Using the data below, copy each line that includes the word "heads".

····················

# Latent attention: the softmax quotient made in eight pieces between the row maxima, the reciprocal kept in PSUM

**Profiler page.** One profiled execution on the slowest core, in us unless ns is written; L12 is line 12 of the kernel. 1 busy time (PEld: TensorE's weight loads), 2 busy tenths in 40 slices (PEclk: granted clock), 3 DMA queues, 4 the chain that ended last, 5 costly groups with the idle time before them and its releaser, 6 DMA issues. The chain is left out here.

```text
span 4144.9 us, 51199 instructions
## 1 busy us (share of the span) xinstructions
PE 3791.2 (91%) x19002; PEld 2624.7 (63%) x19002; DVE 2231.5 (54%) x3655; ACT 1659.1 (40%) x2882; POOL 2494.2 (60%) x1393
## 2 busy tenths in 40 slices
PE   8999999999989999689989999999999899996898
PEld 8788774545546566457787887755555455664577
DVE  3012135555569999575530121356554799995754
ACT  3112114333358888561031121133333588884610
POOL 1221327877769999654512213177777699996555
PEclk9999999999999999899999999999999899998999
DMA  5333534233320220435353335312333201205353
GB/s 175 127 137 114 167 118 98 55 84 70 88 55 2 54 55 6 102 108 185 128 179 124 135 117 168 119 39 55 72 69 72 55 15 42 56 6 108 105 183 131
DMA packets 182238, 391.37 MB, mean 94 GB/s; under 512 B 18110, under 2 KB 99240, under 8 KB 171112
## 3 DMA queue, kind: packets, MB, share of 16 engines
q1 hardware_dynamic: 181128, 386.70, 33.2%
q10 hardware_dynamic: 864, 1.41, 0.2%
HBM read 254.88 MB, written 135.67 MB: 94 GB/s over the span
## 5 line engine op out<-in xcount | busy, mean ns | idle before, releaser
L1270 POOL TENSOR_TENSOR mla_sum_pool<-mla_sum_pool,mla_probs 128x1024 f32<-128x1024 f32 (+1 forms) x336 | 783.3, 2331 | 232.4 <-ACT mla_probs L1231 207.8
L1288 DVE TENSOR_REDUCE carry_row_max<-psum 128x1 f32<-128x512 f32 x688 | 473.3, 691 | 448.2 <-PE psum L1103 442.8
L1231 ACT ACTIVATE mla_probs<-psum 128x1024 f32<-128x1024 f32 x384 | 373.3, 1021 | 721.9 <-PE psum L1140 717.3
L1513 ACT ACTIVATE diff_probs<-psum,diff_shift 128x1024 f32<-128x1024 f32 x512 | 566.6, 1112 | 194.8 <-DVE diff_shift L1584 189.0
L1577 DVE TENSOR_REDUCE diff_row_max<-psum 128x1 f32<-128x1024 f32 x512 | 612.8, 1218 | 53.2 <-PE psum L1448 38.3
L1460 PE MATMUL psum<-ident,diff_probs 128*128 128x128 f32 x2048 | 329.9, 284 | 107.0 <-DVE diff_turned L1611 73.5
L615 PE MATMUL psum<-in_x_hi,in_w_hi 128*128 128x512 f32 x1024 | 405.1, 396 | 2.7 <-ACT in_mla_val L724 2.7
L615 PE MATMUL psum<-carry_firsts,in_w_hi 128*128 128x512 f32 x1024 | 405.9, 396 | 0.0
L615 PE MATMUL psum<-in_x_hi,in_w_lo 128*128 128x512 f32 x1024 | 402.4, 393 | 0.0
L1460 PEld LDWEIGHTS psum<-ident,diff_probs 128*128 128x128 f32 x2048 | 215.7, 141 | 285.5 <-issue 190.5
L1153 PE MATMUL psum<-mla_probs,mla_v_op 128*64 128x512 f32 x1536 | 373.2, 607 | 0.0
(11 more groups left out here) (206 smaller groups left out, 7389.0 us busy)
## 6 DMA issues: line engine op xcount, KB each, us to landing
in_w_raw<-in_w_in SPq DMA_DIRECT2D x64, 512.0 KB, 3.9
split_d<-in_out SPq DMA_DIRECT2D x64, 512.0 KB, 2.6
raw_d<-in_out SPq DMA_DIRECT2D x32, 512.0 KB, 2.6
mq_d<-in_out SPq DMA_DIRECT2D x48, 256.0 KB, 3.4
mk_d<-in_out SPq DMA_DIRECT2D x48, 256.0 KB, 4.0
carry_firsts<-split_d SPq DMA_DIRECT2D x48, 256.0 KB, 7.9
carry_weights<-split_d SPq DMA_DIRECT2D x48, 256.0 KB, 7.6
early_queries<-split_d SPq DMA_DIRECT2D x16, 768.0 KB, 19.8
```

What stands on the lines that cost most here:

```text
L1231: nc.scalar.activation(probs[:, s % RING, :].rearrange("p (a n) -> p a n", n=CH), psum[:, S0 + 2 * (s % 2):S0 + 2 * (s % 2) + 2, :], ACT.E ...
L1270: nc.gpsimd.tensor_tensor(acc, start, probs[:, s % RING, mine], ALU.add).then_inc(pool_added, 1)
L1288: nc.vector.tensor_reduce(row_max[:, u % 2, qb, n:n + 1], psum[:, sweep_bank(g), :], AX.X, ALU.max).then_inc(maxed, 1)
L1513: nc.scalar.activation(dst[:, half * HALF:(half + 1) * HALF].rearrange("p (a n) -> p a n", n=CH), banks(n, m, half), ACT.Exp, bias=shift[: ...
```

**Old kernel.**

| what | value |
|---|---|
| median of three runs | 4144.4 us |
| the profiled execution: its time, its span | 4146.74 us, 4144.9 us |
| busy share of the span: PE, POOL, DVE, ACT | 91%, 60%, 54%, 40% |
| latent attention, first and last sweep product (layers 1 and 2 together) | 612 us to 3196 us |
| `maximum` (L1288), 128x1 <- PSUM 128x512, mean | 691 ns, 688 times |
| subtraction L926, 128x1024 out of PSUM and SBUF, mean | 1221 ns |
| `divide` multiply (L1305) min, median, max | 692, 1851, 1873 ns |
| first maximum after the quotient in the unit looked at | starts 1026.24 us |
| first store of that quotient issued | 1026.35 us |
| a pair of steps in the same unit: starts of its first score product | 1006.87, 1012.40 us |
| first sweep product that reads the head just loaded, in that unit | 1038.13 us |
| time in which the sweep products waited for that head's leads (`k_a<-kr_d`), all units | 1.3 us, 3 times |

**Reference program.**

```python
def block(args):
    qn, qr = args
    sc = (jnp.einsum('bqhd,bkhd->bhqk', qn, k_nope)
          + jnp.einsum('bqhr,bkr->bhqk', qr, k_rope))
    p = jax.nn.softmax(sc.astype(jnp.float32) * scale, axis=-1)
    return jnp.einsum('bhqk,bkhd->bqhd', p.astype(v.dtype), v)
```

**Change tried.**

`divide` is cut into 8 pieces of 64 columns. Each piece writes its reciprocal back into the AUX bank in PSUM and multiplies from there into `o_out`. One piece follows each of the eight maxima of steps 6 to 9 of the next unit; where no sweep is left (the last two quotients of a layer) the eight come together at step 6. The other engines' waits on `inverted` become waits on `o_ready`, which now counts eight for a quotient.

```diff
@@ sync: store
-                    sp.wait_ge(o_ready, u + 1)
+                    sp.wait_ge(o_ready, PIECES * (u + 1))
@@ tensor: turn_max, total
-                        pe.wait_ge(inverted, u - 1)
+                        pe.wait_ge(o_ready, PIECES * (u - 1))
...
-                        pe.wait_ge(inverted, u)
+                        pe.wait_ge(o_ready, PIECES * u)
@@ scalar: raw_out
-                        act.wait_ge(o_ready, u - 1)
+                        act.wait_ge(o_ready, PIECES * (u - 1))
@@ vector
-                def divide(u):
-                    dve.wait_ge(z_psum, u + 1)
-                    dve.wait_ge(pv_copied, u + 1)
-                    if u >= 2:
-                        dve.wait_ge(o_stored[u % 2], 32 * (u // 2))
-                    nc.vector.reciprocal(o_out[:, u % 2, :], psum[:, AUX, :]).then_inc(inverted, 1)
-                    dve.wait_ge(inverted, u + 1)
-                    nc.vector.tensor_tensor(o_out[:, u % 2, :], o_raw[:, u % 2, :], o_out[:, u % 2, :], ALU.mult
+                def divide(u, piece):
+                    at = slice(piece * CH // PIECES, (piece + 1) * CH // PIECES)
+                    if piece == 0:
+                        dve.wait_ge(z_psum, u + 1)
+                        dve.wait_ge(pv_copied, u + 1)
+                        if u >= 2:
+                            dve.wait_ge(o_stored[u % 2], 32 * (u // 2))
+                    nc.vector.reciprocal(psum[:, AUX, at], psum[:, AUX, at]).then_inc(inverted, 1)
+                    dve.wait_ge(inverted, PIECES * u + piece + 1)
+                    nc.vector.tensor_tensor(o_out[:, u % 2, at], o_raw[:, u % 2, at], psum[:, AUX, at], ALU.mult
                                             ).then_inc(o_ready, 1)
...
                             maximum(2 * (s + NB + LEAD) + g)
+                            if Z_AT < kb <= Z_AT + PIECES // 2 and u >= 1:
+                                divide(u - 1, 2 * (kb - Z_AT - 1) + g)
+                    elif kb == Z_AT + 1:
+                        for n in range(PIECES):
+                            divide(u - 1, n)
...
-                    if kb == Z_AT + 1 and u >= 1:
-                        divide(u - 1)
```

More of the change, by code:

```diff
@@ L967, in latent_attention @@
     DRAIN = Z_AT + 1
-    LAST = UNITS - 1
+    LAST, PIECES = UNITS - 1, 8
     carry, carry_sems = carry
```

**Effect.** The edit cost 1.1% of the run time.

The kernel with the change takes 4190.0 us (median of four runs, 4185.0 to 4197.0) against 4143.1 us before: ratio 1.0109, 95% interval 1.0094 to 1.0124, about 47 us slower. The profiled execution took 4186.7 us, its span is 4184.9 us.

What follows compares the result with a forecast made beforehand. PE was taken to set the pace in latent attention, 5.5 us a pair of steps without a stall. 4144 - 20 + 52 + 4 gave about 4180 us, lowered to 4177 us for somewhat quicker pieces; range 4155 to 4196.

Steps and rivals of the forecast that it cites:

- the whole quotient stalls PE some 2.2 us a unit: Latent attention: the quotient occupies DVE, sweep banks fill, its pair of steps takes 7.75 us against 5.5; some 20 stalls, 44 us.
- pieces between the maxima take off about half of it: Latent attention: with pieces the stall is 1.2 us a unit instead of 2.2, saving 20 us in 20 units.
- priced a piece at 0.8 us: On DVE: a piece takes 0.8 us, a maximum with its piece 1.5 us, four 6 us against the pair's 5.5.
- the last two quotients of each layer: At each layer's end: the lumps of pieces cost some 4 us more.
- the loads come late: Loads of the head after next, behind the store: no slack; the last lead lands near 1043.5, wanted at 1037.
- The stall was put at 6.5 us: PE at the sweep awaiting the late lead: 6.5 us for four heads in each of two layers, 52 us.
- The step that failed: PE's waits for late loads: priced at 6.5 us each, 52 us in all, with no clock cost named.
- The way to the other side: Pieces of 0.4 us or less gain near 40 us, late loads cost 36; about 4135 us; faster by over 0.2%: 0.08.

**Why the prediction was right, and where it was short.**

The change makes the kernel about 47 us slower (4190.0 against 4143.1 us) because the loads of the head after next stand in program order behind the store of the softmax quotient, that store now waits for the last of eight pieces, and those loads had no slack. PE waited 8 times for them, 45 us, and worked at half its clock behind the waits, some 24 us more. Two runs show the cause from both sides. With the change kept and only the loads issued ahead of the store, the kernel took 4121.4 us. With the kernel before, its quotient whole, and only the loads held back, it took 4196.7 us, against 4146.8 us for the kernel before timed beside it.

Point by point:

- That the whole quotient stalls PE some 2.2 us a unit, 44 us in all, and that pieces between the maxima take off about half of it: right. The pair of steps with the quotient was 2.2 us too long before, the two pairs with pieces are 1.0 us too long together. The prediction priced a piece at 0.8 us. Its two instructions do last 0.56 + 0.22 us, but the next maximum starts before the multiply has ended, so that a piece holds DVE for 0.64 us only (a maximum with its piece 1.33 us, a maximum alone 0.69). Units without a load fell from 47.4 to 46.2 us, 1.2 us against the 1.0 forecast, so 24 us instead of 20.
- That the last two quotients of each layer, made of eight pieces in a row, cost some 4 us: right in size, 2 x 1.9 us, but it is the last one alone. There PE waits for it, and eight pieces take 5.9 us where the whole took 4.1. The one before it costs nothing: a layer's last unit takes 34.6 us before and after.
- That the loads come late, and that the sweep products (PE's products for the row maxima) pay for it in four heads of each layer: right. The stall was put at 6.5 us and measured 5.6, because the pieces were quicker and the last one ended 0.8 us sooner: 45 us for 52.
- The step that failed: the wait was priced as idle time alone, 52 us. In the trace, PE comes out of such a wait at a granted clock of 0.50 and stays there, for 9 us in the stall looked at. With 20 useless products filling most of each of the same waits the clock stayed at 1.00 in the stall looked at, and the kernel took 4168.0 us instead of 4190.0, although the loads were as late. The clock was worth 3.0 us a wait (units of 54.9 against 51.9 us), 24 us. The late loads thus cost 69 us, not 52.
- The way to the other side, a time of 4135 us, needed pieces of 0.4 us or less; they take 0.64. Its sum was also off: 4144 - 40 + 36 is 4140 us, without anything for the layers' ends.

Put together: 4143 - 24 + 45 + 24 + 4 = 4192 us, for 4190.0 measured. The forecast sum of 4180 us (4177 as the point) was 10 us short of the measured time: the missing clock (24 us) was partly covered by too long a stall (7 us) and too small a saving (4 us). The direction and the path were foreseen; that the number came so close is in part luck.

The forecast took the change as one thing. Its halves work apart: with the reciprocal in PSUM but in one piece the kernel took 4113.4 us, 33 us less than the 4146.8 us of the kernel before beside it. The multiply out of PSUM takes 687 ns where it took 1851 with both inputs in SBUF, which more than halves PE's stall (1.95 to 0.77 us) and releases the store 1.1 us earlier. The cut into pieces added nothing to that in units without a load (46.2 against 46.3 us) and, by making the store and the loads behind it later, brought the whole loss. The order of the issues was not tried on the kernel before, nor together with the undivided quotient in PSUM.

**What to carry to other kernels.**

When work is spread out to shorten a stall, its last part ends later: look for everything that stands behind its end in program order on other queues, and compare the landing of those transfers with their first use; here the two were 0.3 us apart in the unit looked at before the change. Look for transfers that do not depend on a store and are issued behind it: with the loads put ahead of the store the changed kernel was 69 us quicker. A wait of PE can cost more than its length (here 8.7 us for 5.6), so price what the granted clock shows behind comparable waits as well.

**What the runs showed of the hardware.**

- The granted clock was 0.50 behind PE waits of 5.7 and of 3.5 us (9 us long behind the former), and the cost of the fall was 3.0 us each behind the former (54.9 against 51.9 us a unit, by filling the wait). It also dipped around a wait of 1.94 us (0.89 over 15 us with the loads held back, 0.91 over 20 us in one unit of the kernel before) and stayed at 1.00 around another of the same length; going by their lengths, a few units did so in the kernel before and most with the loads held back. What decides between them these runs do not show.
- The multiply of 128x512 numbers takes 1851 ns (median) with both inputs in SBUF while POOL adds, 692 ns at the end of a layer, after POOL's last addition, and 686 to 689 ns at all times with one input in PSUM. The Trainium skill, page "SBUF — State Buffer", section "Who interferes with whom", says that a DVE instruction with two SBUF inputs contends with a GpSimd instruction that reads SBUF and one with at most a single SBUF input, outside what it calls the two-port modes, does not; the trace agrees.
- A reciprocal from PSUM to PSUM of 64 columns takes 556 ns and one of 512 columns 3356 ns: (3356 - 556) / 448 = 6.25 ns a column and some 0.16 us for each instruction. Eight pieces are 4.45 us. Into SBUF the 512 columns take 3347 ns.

····················

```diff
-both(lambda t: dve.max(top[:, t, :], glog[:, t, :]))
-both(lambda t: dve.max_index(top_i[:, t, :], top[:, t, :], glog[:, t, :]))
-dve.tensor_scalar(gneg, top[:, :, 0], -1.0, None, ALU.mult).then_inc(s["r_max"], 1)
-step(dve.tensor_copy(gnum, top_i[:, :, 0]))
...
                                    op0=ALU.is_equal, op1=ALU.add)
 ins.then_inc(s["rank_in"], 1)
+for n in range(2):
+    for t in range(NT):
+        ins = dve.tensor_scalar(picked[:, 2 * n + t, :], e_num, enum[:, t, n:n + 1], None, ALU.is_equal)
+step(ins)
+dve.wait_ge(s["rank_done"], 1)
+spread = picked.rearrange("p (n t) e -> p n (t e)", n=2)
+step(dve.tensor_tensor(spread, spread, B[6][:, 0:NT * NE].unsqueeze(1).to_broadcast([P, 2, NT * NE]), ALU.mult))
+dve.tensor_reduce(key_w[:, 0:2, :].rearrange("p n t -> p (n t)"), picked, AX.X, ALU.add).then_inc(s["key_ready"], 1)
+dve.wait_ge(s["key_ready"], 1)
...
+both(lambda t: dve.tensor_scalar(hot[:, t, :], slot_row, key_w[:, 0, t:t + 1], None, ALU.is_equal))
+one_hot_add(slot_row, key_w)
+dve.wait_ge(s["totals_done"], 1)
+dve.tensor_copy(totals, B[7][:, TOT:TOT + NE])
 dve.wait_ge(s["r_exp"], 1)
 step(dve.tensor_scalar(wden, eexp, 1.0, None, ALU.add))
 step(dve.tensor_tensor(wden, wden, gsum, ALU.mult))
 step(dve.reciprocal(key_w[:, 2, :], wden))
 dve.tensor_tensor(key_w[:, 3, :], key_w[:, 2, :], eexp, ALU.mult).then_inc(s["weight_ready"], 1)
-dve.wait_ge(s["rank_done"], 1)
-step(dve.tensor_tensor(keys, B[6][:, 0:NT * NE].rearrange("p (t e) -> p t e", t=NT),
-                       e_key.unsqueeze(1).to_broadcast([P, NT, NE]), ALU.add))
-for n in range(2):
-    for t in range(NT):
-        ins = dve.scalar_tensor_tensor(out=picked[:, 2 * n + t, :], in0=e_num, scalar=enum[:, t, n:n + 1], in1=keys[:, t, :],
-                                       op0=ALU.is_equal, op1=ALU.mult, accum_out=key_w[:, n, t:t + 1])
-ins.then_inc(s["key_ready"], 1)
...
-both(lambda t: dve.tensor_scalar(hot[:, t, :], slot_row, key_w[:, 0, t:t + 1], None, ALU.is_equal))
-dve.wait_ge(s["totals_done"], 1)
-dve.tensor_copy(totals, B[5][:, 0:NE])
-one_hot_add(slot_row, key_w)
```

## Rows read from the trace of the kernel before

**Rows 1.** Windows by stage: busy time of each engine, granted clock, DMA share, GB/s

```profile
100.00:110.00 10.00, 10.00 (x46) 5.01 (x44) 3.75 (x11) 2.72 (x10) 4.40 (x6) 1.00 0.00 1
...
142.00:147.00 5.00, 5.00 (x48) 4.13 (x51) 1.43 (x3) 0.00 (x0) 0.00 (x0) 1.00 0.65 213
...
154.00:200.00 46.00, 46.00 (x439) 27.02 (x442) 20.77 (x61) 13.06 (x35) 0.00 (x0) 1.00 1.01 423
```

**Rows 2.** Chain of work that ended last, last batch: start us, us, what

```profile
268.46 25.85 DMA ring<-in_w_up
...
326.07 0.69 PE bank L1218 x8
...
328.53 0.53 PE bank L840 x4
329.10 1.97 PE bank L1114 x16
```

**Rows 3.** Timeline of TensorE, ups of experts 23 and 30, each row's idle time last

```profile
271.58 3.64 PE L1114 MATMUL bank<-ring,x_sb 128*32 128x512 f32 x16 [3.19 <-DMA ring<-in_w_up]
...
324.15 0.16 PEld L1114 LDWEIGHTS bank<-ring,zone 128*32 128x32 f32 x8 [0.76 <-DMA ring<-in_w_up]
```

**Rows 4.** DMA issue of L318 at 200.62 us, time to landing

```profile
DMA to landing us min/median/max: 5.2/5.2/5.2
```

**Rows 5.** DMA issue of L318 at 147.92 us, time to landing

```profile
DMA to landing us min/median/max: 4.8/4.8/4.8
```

····················

* Expected answer
- The stall was put at 6.5 us: PE at the sweep awaiting the late lead: 6.5 us for four heads in each of two layers, 52 us.
- That the loads come late, and that the sweep products (PE's products for the row maxima) pay for it in four heads of each layer: right. The stall was put at 6.5 us and measured 5.6, because the pieces were quicker and the last one ended 0.8 us sooner: 45 us for 52.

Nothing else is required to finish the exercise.